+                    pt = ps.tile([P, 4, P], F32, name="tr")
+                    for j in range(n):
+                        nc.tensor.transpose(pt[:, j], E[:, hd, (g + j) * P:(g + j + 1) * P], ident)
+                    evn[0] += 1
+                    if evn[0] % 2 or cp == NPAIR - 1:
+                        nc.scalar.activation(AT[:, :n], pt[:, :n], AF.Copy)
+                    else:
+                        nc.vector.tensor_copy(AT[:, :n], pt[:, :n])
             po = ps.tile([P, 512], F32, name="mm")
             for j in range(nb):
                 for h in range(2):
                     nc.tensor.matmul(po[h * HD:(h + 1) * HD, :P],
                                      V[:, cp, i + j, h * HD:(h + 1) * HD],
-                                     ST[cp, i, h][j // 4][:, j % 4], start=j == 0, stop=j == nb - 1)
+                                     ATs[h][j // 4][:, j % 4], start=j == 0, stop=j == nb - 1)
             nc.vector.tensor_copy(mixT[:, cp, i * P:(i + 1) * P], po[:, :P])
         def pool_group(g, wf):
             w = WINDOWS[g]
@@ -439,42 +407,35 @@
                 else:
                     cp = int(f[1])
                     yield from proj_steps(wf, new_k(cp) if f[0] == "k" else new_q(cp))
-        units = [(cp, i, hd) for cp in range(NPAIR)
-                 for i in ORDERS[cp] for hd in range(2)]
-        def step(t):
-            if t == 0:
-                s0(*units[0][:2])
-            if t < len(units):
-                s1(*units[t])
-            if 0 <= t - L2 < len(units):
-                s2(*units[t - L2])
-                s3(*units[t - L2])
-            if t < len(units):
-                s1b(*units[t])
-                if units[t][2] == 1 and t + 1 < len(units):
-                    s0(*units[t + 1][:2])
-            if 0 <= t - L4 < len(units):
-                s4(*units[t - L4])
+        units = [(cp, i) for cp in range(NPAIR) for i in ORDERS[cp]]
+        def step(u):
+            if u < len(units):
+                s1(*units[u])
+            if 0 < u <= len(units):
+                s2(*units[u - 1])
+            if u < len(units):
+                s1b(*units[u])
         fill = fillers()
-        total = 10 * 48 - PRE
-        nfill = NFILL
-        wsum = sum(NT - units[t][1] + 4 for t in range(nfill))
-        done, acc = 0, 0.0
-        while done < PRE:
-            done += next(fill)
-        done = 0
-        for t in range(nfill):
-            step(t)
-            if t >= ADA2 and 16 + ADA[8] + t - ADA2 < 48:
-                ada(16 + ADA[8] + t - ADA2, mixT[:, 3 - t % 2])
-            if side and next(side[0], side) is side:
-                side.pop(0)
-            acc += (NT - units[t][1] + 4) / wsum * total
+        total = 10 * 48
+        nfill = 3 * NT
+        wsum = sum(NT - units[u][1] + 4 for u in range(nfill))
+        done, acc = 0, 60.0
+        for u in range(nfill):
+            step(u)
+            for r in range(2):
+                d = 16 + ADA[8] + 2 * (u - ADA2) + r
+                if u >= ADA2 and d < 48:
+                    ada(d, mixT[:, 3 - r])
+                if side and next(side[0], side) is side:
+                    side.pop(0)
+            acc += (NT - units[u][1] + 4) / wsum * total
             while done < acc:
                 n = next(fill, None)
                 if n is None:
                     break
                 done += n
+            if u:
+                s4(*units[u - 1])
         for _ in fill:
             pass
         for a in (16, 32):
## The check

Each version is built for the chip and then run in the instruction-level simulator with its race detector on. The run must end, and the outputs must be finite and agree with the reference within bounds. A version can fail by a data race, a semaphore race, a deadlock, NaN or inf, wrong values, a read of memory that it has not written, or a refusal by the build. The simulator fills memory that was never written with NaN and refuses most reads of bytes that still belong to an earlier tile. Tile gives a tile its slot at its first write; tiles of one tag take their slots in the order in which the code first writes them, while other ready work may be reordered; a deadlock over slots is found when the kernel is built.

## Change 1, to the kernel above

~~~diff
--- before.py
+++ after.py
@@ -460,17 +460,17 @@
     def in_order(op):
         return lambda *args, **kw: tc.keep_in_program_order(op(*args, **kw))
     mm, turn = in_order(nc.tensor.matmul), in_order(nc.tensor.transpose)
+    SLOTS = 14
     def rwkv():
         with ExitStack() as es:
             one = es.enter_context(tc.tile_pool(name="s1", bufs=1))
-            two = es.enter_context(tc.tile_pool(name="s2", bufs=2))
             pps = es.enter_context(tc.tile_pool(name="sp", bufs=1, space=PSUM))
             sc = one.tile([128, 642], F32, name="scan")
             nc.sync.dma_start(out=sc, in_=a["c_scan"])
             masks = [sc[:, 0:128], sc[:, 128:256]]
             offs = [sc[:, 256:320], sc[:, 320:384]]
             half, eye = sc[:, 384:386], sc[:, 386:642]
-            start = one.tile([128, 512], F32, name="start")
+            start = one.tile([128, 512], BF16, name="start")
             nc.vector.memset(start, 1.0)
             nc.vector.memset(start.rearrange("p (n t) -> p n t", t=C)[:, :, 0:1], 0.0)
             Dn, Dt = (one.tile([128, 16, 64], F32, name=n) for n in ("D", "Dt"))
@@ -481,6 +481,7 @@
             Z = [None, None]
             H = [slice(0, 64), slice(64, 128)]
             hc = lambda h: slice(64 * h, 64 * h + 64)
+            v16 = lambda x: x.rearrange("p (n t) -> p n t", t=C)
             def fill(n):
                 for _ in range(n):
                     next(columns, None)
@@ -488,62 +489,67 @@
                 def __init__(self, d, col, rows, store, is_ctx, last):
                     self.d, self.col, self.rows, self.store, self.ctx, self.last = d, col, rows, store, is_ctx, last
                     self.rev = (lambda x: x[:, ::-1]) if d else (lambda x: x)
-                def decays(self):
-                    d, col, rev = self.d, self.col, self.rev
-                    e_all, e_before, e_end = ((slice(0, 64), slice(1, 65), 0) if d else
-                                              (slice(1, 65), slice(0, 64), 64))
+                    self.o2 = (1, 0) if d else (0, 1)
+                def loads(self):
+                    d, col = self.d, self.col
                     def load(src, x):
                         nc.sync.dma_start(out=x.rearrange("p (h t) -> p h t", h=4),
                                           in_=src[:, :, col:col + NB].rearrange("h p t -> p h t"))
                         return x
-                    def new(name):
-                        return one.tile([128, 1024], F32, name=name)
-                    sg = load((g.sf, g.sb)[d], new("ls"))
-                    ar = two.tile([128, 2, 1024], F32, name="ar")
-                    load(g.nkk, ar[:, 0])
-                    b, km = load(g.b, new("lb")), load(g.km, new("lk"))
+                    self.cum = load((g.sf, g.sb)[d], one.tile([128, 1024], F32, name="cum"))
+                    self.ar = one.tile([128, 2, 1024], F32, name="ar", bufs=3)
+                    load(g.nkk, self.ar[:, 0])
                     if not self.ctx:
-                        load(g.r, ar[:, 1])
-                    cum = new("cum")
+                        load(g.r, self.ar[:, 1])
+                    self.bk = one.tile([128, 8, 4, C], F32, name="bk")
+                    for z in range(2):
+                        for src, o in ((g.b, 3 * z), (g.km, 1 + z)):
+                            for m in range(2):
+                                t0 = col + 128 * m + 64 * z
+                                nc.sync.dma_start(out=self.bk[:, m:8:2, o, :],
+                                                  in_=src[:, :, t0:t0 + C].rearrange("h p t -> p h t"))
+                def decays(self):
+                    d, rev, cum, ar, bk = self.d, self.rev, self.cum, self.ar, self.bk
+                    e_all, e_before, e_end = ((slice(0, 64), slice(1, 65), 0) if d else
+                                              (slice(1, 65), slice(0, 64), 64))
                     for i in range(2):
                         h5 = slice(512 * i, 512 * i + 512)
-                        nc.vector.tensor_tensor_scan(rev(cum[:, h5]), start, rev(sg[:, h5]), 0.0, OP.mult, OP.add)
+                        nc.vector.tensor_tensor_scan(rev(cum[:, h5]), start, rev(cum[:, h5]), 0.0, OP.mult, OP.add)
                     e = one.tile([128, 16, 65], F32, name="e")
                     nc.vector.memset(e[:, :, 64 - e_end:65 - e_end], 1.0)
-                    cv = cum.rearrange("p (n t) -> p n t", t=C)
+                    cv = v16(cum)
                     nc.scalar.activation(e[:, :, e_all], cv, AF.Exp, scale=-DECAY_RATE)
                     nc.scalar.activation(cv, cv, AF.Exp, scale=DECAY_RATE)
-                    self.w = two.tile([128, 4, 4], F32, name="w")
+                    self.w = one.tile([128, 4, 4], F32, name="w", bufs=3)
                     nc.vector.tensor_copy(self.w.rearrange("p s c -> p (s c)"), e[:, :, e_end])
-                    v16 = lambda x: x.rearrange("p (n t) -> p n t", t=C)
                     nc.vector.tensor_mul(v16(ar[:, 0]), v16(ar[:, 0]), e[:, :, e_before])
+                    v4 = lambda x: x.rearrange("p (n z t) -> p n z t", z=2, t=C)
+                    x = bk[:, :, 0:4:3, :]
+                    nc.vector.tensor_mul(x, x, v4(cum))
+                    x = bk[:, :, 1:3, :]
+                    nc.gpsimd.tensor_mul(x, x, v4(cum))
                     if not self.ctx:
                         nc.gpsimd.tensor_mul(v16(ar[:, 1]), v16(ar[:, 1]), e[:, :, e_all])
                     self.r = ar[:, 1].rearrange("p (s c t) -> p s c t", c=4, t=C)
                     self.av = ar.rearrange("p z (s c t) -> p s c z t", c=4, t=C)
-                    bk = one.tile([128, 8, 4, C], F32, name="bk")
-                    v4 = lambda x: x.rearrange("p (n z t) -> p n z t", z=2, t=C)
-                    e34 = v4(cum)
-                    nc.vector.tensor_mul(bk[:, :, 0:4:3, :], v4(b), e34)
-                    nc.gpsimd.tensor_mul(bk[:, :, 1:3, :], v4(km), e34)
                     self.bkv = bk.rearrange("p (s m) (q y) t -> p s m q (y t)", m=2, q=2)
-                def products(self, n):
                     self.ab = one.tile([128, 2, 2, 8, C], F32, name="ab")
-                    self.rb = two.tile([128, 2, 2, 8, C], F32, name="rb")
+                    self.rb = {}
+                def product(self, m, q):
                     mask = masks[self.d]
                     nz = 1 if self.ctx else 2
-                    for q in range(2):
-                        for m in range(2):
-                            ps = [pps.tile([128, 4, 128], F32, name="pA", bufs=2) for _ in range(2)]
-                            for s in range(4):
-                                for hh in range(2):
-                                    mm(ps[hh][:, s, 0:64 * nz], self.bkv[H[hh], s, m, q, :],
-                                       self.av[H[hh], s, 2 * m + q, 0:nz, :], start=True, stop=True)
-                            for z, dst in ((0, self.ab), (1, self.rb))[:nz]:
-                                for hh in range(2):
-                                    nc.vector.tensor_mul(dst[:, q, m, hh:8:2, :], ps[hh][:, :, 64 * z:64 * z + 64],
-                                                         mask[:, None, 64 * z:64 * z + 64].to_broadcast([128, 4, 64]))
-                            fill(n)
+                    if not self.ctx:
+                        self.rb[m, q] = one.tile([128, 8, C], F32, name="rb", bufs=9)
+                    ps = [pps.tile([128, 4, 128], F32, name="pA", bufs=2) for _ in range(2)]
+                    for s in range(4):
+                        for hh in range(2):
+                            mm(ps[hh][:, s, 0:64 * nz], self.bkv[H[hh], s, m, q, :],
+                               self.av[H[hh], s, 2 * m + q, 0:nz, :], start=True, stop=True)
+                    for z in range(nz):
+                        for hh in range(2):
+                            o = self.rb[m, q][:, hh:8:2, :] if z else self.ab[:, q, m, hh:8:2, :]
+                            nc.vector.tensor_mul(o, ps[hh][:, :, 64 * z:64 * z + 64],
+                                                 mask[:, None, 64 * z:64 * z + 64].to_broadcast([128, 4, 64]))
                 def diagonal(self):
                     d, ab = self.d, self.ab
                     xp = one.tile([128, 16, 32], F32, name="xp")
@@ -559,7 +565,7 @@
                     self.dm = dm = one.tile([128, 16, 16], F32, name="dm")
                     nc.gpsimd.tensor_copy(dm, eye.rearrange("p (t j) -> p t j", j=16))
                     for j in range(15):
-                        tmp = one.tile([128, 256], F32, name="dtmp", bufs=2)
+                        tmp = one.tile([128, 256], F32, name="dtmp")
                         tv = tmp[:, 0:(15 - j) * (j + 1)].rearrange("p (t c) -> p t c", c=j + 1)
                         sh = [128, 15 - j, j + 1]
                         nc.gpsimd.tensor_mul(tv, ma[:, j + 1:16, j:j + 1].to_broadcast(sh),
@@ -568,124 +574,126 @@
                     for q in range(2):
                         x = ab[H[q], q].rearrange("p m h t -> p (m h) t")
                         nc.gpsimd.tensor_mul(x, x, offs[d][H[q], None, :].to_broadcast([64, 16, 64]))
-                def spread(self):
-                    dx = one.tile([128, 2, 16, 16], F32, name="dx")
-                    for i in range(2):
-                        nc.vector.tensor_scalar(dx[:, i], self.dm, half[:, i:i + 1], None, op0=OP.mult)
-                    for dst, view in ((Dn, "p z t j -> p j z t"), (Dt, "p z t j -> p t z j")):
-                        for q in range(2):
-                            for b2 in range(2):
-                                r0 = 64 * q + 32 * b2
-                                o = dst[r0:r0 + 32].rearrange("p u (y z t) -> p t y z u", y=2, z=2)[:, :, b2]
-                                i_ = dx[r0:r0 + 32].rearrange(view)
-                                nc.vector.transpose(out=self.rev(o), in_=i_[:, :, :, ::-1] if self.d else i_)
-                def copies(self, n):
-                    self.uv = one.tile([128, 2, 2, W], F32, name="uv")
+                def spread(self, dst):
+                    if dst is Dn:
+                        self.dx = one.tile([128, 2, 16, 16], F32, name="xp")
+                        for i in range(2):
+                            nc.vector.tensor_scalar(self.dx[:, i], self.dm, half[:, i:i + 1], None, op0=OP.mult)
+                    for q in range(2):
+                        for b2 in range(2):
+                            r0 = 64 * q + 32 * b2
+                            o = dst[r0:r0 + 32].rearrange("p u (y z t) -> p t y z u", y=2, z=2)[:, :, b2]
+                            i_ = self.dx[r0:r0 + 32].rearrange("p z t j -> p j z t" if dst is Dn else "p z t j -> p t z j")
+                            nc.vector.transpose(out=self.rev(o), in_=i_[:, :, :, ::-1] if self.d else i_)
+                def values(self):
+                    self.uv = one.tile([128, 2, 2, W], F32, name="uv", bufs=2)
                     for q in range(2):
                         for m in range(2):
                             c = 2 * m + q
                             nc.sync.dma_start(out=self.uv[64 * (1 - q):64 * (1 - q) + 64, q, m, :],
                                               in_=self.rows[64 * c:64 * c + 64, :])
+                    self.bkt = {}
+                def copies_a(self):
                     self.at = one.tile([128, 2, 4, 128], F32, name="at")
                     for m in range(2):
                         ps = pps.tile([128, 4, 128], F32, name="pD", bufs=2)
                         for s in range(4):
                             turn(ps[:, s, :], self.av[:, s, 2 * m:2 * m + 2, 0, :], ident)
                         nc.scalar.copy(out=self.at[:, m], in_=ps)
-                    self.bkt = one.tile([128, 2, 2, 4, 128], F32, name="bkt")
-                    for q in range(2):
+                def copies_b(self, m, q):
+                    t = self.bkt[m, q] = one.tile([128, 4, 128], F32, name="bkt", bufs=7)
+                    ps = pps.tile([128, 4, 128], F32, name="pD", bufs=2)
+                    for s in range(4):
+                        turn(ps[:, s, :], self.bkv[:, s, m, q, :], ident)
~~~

● ● ● ● ●

WHAT TO PRODUCE: Look through the records and copy every line that has the word "slice".

RESPONSE:
             H = [slice(0, 64), slice(64, 128)]
             hc = lambda h: slice(64 * h, 64 * h + 64)
-                    e_all, e_before, e_end = ((slice(0, 64), slice(1, 65), 0) if d else
-                                              (slice(1, 65), slice(0, 64), 64))
+                    e_all, e_before, e_end = ((slice(0, 64), slice(1, 65), 0) if d else
+                                              (slice(1, 65), slice(0, 64), 64))
                         h5 = slice(512 * i, 512 * i + 512)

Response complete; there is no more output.